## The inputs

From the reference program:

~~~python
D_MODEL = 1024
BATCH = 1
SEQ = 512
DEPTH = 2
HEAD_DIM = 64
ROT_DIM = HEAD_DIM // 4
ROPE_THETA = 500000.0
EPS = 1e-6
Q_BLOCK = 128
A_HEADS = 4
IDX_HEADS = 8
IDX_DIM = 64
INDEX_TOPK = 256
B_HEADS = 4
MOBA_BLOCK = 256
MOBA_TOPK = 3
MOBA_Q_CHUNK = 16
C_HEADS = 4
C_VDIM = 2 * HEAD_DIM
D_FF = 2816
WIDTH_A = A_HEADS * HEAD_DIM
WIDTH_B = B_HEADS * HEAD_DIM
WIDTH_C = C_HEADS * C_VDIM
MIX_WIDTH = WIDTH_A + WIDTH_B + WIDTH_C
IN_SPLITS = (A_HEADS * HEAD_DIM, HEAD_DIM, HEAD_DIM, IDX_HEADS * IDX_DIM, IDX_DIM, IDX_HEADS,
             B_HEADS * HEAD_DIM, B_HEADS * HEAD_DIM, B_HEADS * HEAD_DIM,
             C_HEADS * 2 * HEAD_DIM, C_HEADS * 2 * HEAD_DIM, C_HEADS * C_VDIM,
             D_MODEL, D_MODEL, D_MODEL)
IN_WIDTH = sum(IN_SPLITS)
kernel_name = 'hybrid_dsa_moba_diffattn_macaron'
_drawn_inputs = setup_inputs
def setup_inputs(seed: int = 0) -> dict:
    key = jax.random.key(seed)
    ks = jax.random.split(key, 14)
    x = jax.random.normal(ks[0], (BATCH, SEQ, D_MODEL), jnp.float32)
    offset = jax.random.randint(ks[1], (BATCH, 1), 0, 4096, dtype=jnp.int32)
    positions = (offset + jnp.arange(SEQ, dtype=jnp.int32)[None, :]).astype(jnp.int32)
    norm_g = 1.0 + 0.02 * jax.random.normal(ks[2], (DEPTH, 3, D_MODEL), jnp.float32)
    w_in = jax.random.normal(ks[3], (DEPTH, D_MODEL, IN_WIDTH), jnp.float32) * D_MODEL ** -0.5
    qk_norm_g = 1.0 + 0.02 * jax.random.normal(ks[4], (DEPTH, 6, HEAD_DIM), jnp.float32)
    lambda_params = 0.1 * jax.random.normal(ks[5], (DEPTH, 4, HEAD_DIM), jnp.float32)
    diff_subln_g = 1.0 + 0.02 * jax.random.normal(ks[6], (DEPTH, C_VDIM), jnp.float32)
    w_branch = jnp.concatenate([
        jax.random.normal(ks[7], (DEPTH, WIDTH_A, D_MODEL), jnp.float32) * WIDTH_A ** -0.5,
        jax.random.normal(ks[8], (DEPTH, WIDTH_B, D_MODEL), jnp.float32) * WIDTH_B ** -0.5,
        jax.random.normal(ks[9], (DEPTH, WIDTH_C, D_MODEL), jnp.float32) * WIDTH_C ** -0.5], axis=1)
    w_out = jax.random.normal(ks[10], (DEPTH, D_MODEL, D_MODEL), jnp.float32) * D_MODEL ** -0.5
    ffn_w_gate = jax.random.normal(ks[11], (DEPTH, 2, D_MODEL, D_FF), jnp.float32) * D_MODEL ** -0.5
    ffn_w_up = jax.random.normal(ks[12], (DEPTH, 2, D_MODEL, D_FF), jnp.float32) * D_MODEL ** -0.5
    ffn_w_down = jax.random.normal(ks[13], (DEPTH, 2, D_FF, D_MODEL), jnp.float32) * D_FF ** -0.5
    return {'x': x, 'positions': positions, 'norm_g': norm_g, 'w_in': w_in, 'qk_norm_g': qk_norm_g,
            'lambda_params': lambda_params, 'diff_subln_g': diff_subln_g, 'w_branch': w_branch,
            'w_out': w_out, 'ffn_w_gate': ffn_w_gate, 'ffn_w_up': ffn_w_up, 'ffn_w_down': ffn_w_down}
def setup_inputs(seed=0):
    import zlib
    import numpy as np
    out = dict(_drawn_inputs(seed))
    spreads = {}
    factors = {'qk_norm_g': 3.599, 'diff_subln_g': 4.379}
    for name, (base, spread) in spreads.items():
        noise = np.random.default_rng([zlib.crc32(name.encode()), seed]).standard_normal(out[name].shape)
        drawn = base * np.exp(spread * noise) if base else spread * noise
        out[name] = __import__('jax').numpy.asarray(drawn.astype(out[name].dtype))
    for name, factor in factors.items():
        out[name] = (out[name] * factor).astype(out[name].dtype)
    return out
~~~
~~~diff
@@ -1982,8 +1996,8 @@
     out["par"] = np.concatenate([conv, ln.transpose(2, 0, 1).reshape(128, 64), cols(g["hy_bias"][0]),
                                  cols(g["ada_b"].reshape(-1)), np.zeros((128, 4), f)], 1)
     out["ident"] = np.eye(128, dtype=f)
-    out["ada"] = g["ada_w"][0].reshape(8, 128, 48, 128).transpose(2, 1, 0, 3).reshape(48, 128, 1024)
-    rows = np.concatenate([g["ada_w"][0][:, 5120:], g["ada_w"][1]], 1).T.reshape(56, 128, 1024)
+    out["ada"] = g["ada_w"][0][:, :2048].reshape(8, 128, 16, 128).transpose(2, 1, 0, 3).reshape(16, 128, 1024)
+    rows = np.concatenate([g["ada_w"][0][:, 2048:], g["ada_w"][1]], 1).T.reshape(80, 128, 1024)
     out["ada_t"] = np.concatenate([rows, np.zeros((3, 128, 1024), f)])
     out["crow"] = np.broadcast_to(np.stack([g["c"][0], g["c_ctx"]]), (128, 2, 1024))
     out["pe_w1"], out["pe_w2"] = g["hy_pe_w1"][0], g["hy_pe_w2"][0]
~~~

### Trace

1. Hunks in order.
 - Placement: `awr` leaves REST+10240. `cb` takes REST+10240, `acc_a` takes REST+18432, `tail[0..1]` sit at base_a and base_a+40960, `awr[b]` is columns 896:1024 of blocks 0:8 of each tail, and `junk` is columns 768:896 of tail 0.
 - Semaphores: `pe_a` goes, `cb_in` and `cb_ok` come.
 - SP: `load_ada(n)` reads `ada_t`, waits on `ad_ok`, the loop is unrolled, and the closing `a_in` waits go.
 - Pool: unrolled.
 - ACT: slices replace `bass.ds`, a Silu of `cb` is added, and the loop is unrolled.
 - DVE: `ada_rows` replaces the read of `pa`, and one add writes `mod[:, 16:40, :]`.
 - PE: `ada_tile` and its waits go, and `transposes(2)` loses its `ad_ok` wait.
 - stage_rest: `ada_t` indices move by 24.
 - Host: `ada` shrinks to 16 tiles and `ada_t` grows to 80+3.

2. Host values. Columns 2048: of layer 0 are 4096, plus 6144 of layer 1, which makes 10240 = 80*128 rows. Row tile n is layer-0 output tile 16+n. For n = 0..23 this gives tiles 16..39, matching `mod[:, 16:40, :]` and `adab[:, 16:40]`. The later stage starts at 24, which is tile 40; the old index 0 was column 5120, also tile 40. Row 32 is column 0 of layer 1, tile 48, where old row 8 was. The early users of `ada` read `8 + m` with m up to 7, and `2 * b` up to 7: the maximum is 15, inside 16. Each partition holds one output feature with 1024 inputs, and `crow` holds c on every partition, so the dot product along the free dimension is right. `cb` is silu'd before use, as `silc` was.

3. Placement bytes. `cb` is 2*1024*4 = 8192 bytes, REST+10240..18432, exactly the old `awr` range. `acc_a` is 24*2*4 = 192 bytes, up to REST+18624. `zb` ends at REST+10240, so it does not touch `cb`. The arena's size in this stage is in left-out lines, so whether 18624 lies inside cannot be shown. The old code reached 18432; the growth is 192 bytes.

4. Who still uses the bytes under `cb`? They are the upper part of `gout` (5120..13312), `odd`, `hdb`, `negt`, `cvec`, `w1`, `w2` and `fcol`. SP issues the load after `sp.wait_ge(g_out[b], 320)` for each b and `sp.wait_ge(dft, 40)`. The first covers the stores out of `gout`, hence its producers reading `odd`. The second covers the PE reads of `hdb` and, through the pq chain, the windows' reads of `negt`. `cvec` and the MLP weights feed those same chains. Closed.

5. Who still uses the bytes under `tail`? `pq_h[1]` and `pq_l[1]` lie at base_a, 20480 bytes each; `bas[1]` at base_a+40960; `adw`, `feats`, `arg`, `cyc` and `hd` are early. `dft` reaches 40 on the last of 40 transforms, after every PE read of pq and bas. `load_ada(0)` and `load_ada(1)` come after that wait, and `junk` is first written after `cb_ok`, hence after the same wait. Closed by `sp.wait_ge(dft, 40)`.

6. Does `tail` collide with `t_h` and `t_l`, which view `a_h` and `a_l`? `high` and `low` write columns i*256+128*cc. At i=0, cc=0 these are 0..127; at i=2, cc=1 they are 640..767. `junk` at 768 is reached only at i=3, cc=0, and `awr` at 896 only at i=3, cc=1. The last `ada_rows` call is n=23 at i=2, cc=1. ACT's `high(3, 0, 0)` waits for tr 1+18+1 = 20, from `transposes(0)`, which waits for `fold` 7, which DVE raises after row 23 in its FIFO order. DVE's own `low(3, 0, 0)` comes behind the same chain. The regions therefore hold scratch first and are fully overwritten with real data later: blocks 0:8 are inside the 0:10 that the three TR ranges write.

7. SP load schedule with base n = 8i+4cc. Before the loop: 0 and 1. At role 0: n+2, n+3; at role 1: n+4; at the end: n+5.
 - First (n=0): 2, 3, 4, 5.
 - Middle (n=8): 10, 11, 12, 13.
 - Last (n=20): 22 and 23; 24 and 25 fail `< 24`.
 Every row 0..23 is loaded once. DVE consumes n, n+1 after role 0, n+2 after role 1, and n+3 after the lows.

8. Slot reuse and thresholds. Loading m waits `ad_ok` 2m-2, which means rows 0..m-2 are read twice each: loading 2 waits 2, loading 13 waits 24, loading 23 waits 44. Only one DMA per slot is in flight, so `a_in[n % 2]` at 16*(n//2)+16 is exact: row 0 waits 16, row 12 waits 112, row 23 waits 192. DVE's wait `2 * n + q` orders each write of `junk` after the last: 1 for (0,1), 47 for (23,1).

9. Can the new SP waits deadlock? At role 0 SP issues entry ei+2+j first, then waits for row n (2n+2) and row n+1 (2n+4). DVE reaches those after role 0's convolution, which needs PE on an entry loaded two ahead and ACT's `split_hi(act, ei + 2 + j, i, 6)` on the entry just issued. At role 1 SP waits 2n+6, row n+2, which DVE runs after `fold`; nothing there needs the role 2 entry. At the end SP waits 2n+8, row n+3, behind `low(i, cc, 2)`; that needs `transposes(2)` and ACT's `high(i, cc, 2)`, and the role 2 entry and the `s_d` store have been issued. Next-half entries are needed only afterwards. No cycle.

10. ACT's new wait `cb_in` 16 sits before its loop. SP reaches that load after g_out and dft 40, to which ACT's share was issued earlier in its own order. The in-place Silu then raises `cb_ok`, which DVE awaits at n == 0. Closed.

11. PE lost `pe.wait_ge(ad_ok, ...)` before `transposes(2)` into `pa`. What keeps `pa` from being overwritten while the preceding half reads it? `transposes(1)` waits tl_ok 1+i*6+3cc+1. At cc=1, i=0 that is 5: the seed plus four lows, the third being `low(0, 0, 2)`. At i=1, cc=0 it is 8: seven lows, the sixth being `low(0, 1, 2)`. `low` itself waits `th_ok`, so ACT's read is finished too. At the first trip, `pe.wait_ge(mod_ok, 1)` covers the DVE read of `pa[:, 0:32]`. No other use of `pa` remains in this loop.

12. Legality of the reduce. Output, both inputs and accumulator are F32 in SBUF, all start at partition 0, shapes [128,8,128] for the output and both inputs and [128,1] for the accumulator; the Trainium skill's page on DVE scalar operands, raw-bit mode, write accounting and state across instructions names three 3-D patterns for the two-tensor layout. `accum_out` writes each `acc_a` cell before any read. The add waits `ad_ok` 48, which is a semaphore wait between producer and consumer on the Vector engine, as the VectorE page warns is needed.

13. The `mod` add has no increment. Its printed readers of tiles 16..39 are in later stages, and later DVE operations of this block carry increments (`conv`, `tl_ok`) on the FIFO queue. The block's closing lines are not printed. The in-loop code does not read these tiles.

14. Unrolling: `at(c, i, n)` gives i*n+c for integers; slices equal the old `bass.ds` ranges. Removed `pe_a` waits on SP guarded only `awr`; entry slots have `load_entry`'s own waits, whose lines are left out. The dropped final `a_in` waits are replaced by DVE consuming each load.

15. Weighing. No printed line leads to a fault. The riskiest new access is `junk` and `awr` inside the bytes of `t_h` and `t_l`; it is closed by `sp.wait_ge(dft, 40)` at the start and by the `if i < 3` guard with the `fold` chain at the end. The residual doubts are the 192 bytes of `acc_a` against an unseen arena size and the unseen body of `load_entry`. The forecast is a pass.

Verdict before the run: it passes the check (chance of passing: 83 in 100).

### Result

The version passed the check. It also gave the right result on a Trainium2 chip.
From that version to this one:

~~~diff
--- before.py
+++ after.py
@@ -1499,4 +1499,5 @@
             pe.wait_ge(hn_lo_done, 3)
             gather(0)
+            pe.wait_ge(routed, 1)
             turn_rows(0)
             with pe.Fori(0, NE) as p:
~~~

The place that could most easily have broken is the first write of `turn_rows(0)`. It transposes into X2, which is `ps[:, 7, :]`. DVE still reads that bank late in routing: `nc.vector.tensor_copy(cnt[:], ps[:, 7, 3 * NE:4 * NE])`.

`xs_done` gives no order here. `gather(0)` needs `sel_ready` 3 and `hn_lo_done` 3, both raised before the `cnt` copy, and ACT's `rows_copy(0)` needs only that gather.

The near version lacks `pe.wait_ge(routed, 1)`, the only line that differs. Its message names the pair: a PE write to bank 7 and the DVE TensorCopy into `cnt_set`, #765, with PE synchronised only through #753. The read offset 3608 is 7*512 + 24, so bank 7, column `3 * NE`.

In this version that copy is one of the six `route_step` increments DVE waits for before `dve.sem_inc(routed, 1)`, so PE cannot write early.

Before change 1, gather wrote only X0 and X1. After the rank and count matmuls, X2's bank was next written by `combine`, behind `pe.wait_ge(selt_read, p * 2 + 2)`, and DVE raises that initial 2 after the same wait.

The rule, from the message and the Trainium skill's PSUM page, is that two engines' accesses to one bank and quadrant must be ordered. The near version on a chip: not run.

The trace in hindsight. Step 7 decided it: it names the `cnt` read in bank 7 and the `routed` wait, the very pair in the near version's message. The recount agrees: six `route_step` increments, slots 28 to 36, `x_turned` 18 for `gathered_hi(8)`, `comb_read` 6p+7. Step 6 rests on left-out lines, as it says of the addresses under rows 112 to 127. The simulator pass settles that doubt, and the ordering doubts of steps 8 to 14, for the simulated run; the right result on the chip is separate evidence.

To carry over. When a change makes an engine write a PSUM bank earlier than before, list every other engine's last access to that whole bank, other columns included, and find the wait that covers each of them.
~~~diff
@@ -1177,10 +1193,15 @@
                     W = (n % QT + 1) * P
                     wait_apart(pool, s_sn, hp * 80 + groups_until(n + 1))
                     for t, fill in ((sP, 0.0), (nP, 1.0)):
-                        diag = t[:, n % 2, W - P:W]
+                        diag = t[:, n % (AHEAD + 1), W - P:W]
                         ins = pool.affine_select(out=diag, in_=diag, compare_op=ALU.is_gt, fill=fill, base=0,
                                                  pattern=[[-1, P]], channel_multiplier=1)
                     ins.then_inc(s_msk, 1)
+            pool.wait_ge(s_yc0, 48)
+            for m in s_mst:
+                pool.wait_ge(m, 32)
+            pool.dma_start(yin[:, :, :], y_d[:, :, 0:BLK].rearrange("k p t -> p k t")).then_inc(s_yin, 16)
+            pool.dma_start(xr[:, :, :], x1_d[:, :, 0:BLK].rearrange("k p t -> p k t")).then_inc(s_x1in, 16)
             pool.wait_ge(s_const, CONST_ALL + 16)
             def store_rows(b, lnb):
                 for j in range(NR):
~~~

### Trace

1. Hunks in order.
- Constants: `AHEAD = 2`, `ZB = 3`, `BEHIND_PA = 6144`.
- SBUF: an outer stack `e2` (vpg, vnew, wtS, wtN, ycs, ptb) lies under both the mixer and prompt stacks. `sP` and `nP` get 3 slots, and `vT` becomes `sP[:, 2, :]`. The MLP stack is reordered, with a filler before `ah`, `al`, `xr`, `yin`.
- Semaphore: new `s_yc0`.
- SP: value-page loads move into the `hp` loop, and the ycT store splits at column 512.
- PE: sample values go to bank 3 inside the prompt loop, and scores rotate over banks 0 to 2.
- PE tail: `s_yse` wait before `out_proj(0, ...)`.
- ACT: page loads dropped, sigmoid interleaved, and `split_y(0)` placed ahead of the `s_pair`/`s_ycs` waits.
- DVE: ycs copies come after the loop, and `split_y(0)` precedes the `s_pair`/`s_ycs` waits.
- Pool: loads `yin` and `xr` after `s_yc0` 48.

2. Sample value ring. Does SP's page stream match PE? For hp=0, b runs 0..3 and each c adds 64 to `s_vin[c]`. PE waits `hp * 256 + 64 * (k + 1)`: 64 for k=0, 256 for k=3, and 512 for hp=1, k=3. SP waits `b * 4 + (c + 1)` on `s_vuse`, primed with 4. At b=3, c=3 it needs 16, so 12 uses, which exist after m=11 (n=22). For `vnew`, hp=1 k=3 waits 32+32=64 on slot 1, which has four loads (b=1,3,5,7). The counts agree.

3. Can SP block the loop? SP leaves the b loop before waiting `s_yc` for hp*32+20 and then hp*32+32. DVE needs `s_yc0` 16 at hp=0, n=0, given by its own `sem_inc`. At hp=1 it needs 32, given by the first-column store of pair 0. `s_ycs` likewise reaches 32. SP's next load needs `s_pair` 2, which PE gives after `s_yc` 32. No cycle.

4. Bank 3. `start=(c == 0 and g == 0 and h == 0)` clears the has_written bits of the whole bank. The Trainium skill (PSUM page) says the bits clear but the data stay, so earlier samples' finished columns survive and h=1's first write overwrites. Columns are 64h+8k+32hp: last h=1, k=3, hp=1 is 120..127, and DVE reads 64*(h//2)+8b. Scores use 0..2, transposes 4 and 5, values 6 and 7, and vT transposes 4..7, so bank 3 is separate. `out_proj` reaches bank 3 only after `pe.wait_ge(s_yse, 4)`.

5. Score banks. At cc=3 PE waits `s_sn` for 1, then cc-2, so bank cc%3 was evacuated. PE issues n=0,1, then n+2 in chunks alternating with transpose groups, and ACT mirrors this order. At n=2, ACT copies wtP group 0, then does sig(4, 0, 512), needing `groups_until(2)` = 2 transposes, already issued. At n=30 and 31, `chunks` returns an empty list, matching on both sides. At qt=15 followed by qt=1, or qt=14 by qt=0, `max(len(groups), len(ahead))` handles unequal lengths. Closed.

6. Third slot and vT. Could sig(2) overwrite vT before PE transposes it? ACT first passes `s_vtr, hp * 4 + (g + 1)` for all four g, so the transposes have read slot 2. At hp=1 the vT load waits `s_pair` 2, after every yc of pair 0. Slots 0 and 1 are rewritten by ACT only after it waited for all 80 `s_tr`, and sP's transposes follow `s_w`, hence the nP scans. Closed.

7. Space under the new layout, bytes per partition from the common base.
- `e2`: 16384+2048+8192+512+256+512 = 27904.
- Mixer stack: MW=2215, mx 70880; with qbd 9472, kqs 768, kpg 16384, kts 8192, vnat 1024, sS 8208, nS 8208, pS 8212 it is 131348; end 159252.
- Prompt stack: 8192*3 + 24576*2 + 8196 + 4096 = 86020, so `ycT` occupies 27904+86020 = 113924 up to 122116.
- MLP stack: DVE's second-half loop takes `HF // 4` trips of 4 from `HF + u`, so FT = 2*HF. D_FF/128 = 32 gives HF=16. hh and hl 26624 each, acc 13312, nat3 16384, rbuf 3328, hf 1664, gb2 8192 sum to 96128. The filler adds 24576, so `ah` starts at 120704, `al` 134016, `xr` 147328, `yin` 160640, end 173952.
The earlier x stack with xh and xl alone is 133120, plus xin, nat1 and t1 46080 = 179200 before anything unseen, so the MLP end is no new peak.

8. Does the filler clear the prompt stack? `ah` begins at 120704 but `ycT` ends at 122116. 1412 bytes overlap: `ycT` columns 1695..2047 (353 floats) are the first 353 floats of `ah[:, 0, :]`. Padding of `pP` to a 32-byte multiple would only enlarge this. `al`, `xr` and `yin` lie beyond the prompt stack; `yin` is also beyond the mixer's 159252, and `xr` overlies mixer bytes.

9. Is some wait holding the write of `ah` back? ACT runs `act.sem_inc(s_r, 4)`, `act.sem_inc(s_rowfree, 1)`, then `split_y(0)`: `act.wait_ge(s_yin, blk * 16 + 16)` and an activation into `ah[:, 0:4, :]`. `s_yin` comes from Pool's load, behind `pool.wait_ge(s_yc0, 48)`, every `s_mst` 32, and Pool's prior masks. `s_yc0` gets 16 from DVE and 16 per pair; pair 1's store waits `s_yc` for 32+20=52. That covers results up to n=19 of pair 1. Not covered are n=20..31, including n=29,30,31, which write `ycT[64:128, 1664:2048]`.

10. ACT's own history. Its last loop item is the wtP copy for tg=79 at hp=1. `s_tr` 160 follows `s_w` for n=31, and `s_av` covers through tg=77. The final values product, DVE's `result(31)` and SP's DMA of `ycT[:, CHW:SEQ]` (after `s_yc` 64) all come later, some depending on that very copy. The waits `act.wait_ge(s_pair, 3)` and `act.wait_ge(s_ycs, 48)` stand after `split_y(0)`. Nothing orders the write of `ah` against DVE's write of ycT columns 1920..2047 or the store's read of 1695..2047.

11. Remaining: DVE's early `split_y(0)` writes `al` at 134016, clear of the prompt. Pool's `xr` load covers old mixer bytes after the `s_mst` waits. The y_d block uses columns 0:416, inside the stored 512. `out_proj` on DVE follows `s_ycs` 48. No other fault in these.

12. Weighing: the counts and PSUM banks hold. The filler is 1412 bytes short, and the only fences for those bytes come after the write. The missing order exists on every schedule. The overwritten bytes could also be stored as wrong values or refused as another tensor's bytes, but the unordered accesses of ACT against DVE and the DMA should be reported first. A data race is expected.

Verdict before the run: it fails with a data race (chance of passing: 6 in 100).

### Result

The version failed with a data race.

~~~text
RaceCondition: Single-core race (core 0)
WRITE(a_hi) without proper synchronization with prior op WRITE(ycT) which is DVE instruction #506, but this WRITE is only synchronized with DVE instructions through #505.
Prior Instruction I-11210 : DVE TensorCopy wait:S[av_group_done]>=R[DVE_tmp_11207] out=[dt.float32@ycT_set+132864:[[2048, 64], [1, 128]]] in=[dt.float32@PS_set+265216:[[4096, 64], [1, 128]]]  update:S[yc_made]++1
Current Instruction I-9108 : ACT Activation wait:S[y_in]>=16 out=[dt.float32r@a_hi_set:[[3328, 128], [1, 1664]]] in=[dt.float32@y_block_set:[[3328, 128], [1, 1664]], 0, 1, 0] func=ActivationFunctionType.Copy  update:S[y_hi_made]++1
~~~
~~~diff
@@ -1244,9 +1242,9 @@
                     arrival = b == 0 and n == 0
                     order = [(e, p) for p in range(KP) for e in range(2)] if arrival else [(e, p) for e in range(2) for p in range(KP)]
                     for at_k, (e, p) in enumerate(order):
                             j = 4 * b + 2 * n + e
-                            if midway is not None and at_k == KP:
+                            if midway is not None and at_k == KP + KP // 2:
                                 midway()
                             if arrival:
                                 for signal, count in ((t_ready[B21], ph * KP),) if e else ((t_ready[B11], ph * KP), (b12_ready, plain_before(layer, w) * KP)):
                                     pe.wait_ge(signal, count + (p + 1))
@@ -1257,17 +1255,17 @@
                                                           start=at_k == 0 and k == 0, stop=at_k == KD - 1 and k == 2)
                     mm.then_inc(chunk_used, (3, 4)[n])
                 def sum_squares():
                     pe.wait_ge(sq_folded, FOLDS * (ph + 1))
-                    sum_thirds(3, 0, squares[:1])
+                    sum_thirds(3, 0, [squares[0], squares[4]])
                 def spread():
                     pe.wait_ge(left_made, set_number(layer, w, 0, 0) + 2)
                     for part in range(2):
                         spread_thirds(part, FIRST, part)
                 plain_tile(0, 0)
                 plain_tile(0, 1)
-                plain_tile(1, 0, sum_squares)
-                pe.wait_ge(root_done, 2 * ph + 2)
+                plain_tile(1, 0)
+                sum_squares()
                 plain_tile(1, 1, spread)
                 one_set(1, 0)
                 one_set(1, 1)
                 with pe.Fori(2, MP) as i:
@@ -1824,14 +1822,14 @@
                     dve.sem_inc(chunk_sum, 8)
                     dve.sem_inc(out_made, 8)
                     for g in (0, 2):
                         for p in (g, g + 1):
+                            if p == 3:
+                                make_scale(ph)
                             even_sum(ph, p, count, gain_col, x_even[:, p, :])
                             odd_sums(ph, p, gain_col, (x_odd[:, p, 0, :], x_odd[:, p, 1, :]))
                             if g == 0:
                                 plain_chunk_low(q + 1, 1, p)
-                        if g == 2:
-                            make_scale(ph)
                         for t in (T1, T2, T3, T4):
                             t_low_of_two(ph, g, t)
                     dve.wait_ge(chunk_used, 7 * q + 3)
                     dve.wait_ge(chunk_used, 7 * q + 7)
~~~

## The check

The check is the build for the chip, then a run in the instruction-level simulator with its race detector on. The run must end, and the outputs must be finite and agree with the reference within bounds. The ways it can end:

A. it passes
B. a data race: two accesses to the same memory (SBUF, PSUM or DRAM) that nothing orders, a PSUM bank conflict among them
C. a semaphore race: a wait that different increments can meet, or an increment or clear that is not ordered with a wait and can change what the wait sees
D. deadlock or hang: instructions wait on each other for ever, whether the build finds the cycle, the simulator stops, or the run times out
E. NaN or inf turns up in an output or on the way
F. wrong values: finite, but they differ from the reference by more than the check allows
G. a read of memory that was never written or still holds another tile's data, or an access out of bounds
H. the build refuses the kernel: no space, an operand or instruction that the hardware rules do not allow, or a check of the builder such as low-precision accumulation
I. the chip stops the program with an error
::::::::::
- _Work to complete_
From the records given above, copy all lines containing "stored".

- _Task solution_
11. Remaining: DVE's early `split_y(0)` writes `al` at 134016, clear of the prompt. Pool's `xr` load covers old mixer bytes after the `s_mst` waits. The y_d block uses columns 0:416, inside the stored 512. `out_proj` on DVE follows `s_ycs` 48. No other fault in these.
12. Weighing: the counts and PSUM banks hold. The filler is 1412 bytes short, and the only fences for those bytes come after the write. The missing order exists on every schedule. The overwritten bytes could also be stored as wrong values or refused as another tensor's bytes, but the unordered accesses of ACT against DVE and the DMA should be reported first. A data race is expected.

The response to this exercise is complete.